Exercise brief
What you return must be an exact copy of the lines in the listing below between the line holding "-694,7 +695,7 @@" and the line holding "sp.wait_ge(meml_ready, mem_units.index(u - SLOTS) + 1)", inclusive, and nothing more.

------------------------------

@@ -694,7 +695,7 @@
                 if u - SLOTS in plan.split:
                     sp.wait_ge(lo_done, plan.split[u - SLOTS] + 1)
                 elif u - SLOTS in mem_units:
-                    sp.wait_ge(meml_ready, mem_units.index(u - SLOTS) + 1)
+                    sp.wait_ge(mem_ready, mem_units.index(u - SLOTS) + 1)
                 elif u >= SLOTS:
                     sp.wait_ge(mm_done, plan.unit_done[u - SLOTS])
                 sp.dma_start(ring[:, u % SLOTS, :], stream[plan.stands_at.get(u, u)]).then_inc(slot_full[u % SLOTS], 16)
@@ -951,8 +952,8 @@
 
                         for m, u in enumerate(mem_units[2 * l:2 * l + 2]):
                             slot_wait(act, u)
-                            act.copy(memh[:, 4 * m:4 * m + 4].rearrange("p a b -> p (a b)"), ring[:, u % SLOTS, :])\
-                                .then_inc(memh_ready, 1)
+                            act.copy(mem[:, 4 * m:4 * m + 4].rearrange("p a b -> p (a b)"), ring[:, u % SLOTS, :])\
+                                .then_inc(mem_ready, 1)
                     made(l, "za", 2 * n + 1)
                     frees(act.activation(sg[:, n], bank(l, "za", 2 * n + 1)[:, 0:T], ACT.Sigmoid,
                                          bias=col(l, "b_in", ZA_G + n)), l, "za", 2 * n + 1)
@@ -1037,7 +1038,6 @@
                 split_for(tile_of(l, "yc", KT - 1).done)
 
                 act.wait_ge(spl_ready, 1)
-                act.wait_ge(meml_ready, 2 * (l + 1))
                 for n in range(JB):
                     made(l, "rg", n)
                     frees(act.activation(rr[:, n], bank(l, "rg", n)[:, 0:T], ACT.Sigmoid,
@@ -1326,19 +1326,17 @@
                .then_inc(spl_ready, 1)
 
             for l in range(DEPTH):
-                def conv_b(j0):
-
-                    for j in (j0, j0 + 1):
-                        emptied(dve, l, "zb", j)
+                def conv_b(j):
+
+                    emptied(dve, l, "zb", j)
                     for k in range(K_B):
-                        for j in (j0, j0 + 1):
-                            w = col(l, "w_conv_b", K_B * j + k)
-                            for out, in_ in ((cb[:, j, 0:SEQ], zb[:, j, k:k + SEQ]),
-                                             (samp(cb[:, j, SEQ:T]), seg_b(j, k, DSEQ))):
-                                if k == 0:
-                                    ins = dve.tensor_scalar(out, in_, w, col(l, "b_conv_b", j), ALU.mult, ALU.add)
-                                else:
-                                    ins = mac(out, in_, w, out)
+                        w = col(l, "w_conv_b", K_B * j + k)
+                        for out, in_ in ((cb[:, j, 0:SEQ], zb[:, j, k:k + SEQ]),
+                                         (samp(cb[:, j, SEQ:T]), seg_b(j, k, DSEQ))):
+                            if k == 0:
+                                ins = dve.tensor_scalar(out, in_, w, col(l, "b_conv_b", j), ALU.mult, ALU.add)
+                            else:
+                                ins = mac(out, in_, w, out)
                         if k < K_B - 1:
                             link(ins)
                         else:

------------------------------

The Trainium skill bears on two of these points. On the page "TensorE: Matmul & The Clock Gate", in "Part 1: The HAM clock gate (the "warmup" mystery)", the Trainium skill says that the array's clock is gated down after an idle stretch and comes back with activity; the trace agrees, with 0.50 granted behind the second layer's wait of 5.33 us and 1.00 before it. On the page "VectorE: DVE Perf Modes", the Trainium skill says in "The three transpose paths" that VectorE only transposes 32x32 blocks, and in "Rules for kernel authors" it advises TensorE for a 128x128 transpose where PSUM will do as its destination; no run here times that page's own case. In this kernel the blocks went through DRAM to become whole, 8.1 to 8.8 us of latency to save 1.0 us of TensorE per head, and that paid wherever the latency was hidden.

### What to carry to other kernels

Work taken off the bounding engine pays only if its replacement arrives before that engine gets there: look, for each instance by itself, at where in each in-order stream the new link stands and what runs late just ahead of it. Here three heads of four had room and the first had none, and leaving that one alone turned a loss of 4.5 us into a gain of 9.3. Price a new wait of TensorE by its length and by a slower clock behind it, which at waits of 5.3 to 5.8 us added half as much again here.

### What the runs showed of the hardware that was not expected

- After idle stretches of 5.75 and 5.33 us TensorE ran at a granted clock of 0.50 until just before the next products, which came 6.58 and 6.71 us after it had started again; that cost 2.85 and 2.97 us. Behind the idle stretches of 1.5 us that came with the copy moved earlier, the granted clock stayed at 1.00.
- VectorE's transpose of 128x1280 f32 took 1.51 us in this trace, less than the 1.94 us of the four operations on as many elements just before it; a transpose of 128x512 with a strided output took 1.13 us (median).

------------------------------

Result of this task
@@ -694,7 +695,7 @@
                 if u - SLOTS in plan.split:
                     sp.wait_ge(lo_done, plan.split[u - SLOTS] + 1)
                 elif u - SLOTS in mem_units:
-                    sp.wait_ge(meml_ready, mem_units.index(u - SLOTS) + 1)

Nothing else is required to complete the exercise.